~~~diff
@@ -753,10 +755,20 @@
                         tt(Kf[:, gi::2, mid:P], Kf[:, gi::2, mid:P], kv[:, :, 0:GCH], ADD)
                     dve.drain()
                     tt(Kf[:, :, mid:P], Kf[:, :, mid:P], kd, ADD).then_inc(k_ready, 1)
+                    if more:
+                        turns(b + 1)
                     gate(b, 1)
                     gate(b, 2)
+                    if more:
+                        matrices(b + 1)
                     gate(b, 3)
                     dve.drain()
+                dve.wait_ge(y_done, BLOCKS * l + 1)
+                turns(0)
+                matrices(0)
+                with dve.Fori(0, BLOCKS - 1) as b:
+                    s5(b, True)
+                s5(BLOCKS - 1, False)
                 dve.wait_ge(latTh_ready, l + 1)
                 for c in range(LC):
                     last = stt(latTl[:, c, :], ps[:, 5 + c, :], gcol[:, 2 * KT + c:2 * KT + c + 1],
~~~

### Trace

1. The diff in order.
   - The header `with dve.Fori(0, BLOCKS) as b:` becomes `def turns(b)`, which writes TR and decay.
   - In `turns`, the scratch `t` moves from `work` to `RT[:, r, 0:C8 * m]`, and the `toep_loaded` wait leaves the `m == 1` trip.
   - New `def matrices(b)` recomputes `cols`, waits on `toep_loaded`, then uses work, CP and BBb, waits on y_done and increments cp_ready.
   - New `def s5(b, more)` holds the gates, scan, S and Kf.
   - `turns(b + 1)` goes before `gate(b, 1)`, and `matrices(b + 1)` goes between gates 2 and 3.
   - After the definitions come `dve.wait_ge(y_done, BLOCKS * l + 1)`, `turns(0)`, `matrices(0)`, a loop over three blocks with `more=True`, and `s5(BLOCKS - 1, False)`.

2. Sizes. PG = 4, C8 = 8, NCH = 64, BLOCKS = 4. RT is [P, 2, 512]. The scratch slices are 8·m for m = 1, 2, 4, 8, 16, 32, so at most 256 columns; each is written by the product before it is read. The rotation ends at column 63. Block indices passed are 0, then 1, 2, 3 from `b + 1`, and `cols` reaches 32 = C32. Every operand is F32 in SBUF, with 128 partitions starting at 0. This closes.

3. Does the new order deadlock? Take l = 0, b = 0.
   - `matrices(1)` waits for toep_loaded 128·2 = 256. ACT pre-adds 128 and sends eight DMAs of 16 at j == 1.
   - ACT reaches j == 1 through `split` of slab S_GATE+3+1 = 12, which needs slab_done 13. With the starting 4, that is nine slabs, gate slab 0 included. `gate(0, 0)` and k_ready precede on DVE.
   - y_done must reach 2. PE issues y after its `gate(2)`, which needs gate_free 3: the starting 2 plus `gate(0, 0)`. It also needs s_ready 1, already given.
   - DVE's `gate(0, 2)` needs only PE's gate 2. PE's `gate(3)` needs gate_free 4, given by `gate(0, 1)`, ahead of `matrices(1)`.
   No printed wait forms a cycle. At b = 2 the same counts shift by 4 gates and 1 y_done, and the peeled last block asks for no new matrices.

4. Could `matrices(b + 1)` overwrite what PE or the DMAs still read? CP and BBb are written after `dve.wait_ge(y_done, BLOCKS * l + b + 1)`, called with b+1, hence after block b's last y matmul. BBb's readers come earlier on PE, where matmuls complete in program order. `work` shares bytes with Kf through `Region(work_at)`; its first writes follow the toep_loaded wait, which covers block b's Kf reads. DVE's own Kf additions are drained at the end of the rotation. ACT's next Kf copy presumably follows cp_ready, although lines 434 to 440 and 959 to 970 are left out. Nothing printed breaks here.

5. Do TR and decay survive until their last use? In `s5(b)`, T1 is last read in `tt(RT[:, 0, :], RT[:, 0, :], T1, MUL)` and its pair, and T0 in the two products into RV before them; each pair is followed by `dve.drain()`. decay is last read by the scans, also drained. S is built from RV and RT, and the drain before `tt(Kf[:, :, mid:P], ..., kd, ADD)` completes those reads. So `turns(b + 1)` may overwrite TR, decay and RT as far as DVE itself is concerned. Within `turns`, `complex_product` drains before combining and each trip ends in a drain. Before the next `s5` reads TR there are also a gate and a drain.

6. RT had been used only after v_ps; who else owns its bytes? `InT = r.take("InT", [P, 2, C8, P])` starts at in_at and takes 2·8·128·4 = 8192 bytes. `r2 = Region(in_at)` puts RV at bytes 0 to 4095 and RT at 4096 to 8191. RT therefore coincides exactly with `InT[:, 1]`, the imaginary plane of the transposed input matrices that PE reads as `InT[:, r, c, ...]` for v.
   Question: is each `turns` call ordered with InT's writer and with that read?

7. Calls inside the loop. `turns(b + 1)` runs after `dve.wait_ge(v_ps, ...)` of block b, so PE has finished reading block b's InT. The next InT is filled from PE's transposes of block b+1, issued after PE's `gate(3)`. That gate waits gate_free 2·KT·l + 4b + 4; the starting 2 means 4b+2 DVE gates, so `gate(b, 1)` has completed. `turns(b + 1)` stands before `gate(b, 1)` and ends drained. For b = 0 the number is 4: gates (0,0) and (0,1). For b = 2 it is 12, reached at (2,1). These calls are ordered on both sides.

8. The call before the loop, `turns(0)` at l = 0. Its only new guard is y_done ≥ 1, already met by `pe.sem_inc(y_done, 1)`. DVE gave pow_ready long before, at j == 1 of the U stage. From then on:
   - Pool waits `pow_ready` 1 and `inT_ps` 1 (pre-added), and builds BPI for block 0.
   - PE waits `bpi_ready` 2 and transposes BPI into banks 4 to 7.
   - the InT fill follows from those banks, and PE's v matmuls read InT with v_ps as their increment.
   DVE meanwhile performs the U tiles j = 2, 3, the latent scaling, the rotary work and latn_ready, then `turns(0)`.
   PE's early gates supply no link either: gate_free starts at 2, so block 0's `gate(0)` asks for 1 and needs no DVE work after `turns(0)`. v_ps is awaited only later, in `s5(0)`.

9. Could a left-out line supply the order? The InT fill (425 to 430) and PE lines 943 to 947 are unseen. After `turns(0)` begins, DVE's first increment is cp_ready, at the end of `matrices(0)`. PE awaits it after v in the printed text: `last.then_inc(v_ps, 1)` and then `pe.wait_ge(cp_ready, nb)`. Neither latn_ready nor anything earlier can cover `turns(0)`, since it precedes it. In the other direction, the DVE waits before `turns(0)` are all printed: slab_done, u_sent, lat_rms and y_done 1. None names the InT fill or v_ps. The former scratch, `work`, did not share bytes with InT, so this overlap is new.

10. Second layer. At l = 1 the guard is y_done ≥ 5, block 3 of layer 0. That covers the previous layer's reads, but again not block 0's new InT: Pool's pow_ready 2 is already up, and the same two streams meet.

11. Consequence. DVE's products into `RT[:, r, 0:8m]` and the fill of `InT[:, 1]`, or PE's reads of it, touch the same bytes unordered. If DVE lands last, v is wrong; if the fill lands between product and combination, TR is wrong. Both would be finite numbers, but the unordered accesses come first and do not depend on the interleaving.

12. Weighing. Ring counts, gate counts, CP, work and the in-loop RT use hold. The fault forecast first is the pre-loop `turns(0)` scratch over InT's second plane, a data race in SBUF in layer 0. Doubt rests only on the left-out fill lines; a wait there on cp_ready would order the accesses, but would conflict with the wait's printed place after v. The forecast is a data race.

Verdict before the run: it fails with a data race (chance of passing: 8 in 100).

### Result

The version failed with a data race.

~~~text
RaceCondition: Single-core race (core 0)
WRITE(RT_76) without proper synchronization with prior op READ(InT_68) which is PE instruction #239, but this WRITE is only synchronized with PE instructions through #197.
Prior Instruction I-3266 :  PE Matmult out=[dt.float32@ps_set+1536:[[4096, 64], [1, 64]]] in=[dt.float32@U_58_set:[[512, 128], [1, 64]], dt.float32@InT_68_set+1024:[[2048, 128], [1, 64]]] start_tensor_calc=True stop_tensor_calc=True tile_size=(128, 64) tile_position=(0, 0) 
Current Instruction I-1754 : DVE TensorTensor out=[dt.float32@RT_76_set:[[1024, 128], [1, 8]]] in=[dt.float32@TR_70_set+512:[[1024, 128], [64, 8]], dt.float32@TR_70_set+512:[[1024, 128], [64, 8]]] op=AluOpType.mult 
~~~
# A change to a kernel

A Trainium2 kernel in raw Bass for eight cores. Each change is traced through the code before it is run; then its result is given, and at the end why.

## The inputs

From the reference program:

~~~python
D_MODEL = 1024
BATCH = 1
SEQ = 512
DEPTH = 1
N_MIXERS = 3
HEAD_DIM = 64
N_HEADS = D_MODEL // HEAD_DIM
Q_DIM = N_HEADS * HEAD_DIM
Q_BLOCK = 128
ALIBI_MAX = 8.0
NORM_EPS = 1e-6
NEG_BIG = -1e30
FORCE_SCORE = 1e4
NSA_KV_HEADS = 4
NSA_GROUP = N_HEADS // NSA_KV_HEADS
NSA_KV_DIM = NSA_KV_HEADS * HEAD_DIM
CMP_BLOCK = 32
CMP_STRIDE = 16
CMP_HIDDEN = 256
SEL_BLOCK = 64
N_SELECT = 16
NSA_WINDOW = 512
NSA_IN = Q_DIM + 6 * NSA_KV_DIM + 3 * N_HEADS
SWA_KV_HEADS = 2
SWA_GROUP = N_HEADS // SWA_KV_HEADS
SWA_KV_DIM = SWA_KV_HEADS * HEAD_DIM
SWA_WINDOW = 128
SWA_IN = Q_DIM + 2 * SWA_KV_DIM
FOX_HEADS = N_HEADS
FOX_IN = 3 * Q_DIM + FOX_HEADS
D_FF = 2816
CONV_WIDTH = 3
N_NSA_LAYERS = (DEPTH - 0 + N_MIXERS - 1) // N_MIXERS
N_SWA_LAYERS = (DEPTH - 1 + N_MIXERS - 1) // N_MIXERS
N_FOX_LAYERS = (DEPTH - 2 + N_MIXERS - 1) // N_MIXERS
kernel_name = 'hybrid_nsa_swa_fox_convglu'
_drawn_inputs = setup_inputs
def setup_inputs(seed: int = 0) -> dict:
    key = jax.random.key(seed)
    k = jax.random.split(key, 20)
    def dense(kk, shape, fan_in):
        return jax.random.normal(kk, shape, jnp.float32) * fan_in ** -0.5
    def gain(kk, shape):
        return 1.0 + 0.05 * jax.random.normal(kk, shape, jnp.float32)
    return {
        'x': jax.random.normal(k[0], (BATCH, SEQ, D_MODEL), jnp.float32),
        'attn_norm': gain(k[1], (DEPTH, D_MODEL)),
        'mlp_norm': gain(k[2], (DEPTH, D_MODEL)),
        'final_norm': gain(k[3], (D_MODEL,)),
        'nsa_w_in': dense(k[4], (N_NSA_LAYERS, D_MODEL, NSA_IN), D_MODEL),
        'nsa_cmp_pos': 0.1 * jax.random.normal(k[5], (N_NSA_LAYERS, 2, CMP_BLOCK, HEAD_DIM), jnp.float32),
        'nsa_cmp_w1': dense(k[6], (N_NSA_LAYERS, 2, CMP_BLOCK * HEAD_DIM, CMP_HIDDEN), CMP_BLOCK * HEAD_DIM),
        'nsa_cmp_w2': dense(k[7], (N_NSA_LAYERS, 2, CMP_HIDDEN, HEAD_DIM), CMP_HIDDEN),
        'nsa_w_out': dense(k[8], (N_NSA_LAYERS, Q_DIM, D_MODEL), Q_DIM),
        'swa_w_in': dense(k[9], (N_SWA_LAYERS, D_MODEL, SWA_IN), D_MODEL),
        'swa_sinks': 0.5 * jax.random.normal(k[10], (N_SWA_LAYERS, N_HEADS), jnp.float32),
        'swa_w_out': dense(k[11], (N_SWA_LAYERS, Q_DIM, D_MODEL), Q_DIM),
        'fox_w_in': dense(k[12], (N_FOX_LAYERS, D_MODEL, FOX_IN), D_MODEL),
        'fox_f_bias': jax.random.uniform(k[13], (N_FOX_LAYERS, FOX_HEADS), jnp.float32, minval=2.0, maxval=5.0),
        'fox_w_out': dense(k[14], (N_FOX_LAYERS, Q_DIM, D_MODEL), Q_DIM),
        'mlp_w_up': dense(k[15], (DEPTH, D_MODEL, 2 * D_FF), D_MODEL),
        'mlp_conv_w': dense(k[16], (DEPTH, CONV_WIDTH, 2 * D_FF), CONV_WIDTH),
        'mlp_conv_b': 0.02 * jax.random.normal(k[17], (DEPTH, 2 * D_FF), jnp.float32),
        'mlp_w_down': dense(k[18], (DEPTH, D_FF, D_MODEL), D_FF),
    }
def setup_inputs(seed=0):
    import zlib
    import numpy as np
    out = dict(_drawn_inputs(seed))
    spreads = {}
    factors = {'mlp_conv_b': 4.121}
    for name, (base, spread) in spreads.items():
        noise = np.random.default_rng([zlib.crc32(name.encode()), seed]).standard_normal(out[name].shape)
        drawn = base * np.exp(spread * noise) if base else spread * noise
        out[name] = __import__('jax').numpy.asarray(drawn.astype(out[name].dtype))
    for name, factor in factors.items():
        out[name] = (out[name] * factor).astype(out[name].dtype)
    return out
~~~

________________

Print exactly the lines above from the one with "and increments cp_ready." to the one with "needs only PE's", including both.

- **Exercise result**:
   - New `def matrices(b)` recomputes `cols`, waits on `toep_loaded`, then uses work, CP and BBb, waits on y_done and increments cp_ready.
   - New `def s5(b, more)` holds the gates, scan, S and Kf.
   - `turns(b + 1)` goes before `gate(b, 1)`, and `matrices(b + 1)` goes between gates 2 and 3.
   - After the definitions come `dve.wait_ge(y_done, BLOCKS * l + 1)`, `turns(0)`, `matrices(0)`, a loop over three blocks with `more=True`, and `s5(BLOCKS - 1, False)`.

2. Sizes. PG = 4, C8 = 8, NCH = 64, BLOCKS = 4. RT is [P, 2, 512]. The scratch slices are 8·m for m = 1, 2, 4, 8, 16, 32, so at most 256 columns; each is written by the product before it is read. The rotation ends at column 63. Block indices passed are 0, then 1, 2, 3 from `b + 1`, and `cols` reaches 32 = C32. Every operand is F32 in SBUF, with 128 partitions starting at 0. This closes.

3. Does the new order deadlock? Take l = 0, b = 0.
   - `matrices(1)` waits for toep_loaded 128·2 = 256. ACT pre-adds 128 and sends eight DMAs of 16 at j == 1.
   - ACT reaches j == 1 through `split` of slab S_GATE+3+1 = 12, which needs slab_done 13. With the starting 4, that is nine slabs, gate slab 0 included. `gate(0, 0)` and k_ready precede on DVE.
   - y_done must reach 2. PE issues y after its `gate(2)`, which needs gate_free 3: the starting 2 plus `gate(0, 0)`. It also needs s_ready 1, already given.
   - DVE's `gate(0, 2)` needs only PE's gate 2. PE's `gate(3)` needs gate_free 4, given by `gate(0, 1)`, ahead of `matrices(1)`.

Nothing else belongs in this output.